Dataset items
============================================================

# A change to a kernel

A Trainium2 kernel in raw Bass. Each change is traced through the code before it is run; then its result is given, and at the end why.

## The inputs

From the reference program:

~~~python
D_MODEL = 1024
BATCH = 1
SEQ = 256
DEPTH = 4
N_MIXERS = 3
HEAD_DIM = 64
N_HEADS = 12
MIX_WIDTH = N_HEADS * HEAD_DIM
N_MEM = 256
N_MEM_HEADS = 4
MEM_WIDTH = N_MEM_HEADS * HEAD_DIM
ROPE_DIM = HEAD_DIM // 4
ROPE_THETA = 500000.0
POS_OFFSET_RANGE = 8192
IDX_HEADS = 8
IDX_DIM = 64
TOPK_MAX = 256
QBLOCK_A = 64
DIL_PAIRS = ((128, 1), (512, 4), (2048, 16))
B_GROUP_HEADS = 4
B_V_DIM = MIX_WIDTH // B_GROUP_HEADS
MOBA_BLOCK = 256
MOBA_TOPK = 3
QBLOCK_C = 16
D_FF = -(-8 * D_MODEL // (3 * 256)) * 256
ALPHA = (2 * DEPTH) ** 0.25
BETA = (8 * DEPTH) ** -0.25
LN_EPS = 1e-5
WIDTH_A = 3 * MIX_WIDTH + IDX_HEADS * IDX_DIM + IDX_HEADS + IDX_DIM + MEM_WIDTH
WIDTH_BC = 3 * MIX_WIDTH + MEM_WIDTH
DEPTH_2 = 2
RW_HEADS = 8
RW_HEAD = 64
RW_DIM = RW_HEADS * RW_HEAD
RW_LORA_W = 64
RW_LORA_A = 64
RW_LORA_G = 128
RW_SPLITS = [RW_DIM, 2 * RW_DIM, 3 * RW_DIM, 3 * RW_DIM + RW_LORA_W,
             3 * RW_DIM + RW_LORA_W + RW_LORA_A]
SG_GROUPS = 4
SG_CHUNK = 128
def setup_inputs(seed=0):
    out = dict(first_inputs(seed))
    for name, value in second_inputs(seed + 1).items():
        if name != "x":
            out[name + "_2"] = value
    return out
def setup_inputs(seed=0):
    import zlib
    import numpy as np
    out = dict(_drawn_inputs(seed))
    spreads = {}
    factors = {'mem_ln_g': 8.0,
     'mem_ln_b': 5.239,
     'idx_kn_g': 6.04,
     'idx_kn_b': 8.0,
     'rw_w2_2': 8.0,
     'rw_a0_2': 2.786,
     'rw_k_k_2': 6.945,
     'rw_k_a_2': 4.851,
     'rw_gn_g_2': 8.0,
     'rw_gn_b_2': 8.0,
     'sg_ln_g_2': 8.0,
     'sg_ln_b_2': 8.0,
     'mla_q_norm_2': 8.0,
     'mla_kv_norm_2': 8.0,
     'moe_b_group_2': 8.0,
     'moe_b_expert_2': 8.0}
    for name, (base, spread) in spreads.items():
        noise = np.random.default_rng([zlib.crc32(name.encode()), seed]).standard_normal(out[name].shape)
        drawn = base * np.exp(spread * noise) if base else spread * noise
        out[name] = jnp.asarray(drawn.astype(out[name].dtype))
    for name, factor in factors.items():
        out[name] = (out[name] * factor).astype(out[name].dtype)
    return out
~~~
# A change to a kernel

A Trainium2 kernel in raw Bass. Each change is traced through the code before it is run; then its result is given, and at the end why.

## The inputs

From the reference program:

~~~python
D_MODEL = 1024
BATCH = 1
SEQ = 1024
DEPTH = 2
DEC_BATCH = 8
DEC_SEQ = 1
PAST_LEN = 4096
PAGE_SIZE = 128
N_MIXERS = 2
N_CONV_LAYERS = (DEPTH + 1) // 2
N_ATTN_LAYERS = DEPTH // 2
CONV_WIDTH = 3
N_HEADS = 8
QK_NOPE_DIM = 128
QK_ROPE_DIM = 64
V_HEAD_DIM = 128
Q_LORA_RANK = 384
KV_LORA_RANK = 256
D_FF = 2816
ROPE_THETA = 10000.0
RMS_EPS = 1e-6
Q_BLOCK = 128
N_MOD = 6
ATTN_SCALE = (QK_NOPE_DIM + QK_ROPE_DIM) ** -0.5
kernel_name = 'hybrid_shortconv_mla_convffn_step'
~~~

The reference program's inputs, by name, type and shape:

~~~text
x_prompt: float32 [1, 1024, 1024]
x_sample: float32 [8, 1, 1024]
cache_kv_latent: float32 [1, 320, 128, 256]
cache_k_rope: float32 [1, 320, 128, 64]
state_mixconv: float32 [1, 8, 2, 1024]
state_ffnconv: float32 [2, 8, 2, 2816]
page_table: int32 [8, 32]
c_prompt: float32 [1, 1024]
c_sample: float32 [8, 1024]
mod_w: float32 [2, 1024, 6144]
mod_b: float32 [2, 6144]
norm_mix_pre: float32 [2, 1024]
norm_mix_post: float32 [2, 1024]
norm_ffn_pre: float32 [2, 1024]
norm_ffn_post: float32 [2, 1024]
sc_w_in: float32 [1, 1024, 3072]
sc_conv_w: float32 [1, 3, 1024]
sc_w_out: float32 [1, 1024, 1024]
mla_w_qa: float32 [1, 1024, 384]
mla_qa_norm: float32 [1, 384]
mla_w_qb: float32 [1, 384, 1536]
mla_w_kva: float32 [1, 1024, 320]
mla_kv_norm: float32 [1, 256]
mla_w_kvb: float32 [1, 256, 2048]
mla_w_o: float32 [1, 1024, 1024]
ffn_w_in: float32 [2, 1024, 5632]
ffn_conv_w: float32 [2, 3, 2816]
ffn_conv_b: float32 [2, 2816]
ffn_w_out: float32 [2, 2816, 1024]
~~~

============================================================

Which lines above contain the word "astype"? List them.

Response to the exercise →
        out[name] = jnp.asarray(drawn.astype(out[name].dtype))
        out[name] = (out[name] * factor).astype(out[name].dtype)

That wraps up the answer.